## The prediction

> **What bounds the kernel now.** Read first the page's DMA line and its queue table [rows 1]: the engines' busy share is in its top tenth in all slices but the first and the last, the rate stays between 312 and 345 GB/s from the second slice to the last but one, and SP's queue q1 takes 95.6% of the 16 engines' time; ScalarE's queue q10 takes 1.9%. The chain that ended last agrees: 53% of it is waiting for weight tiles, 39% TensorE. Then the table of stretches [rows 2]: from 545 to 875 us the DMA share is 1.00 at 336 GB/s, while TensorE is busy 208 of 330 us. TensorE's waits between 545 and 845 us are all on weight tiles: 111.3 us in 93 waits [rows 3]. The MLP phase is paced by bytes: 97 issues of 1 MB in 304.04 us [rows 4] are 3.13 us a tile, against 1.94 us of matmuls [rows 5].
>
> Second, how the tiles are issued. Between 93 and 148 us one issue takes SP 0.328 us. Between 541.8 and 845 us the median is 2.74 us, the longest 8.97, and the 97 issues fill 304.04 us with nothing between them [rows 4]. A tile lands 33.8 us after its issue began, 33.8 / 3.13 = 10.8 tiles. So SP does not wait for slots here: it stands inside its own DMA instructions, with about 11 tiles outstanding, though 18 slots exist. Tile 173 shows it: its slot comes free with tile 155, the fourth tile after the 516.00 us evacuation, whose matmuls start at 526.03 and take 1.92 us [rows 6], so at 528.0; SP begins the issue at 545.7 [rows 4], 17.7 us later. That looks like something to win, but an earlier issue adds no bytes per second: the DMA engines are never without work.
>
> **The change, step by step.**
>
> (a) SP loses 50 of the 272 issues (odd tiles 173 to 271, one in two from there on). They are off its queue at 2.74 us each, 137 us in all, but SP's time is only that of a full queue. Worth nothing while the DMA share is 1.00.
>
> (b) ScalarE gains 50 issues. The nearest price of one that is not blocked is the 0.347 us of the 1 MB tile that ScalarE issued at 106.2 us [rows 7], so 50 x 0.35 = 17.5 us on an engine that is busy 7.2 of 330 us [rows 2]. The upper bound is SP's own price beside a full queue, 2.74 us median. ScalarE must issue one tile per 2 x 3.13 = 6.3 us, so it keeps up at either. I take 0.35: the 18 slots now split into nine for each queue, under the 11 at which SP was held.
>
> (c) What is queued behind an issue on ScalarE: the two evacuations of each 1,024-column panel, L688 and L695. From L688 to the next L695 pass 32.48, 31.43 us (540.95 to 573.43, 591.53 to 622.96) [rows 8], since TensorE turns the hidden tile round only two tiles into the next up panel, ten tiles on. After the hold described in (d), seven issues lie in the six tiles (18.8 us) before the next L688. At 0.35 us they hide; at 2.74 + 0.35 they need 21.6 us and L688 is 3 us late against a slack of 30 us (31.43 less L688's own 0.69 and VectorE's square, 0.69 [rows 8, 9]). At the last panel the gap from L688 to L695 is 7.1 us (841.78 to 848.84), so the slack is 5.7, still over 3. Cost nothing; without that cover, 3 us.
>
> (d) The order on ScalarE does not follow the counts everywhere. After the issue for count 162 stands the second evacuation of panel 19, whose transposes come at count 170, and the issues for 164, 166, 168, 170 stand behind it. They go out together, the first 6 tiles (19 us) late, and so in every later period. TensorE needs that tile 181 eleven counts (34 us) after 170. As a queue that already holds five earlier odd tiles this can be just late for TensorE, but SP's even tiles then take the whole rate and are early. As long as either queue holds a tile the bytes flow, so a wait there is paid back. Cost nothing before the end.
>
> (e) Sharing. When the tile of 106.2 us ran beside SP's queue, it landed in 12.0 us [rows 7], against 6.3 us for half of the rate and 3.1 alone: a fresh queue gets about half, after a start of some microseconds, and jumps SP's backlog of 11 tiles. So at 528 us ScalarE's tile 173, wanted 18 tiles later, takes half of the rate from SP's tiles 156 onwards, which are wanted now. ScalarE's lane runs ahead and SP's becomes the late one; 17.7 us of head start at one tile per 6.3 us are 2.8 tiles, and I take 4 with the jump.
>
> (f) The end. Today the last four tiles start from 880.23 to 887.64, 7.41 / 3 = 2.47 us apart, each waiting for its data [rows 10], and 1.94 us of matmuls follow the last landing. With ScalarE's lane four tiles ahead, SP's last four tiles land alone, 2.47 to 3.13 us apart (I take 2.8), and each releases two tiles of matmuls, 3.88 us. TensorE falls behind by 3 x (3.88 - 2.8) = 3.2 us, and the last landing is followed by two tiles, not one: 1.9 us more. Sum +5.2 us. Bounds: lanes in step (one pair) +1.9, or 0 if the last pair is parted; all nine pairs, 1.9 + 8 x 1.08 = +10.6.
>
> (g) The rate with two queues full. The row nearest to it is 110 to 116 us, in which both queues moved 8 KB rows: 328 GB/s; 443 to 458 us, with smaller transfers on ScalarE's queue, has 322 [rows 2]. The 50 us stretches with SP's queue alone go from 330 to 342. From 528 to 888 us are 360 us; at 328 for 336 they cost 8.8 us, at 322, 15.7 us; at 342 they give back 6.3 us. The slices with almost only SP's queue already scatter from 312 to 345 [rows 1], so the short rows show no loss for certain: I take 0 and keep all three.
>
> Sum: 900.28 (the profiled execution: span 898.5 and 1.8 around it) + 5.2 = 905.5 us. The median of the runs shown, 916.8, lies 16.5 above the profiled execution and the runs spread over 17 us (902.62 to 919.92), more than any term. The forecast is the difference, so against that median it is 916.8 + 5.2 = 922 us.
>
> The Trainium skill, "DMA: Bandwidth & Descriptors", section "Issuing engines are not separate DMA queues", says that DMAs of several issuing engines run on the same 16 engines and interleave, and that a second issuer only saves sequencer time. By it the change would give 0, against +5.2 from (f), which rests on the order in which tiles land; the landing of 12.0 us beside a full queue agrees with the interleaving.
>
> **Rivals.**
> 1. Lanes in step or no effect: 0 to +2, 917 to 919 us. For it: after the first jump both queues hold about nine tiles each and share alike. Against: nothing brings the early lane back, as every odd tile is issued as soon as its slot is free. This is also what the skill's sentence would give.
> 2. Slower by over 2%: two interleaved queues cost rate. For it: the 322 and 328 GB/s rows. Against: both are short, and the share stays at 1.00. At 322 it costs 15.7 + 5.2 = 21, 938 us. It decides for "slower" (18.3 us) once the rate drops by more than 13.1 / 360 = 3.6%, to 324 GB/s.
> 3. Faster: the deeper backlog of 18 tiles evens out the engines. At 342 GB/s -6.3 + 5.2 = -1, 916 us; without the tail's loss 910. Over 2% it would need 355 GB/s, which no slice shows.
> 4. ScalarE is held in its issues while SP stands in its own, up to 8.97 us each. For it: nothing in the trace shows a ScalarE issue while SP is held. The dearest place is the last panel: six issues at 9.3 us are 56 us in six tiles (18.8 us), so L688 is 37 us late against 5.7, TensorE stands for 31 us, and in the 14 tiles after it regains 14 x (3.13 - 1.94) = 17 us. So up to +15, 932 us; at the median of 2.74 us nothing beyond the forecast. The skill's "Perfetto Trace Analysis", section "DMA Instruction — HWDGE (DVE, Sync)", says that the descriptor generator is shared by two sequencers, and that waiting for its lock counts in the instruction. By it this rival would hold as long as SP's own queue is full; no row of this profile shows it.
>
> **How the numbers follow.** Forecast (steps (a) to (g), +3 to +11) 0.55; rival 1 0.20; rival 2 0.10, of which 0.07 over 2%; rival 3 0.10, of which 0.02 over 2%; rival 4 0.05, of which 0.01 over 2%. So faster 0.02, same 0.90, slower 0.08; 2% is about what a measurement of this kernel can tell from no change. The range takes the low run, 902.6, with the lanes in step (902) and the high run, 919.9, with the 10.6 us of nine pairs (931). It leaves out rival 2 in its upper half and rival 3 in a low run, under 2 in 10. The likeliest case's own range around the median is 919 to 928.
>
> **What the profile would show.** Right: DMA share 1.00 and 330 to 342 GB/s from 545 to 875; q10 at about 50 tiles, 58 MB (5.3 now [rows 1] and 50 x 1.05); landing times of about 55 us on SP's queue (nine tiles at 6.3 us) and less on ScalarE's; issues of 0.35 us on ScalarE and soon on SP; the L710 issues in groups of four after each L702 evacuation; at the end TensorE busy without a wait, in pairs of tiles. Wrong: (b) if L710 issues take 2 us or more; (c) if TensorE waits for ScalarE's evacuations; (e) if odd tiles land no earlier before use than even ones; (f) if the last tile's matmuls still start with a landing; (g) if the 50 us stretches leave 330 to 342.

▶ [Problem to work on]: Produce the number of lines in the data containing the string "does", with nothing added.

▶ [Exercise answer]: 2